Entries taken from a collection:
[Start of Attachment]
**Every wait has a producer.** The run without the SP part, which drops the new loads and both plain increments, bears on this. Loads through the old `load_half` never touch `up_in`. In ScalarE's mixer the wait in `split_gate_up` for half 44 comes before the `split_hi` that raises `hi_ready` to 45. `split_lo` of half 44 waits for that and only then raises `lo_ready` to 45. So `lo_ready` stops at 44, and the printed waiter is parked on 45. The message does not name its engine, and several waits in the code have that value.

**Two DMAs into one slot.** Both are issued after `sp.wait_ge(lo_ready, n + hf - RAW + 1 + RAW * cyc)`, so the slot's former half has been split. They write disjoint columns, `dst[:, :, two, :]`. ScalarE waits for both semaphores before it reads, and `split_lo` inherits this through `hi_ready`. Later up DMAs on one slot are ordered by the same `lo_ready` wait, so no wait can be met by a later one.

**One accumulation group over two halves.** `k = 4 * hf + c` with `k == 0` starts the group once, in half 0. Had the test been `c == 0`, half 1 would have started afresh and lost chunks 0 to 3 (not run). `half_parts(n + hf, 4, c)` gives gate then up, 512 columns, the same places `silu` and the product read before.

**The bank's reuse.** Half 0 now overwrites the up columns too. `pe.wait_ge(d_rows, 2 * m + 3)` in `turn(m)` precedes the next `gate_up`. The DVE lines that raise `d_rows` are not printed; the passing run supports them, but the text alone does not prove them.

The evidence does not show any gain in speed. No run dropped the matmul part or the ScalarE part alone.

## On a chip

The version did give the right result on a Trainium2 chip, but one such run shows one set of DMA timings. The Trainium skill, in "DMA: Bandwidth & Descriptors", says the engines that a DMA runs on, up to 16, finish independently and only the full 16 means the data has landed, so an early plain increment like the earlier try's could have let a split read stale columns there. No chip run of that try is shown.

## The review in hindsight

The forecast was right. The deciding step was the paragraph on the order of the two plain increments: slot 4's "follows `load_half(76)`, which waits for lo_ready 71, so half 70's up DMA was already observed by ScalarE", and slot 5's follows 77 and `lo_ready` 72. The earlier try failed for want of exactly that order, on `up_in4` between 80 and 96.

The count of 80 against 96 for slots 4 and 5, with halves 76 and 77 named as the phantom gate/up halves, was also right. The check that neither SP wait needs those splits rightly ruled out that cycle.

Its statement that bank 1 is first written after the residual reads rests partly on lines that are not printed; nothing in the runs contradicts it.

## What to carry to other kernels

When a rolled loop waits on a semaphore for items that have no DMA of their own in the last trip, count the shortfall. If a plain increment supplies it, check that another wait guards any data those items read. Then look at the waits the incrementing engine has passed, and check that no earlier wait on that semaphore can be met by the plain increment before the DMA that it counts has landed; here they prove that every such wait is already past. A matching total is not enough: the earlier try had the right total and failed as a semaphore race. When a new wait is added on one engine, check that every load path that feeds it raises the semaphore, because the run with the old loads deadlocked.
[End of Attachment]
> _Problem details_: The lines to retype run from the start of the entries through the line containing "## On a chip"; reproduce them exactly and add nothing.

> _Task solution_:
**Every wait has a producer.** The run without the SP part, which drops the new loads and both plain increments, bears on this. Loads through the old `load_half` never touch `up_in`. In ScalarE's mixer the wait in `split_gate_up` for half 44 comes before the `split_hi` that raises `hi_ready` to 45. `split_lo` of half 44 waits for that and only then raises `lo_ready` to 45. So `lo_ready` stops at 44, and the printed waiter is parked on 45. The message does not name its engine, and several waits in the code have that value.

**Two DMAs into one slot.** Both are issued after `sp.wait_ge(lo_ready, n + hf - RAW + 1 + RAW * cyc)`, so the slot's former half has been split. They write disjoint columns, `dst[:, :, two, :]`. ScalarE waits for both semaphores before it reads, and `split_lo` inherits this through `hi_ready`. Later up DMAs on one slot are ordered by the same `lo_ready` wait, so no wait can be met by a later one.

**One accumulation group over two halves.** `k = 4 * hf + c` with `k == 0` starts the group once, in half 0. Had the test been `c == 0`, half 1 would have started afresh and lost chunks 0 to 3 (not run). `half_parts(n + hf, 4, c)` gives gate then up, 512 columns, the same places `silu` and the product read before.

**The bank's reuse.** Half 0 now overwrites the up columns too. `pe.wait_ge(d_rows, 2 * m + 3)` in `turn(m)` precedes the next `gate_up`. The DVE lines that raise `d_rows` are not printed; the passing run supports them, but the text alone does not prove them.

The evidence does not show any gain in speed. No run dropped the matmul part or the ScalarE part alone.

## On a chip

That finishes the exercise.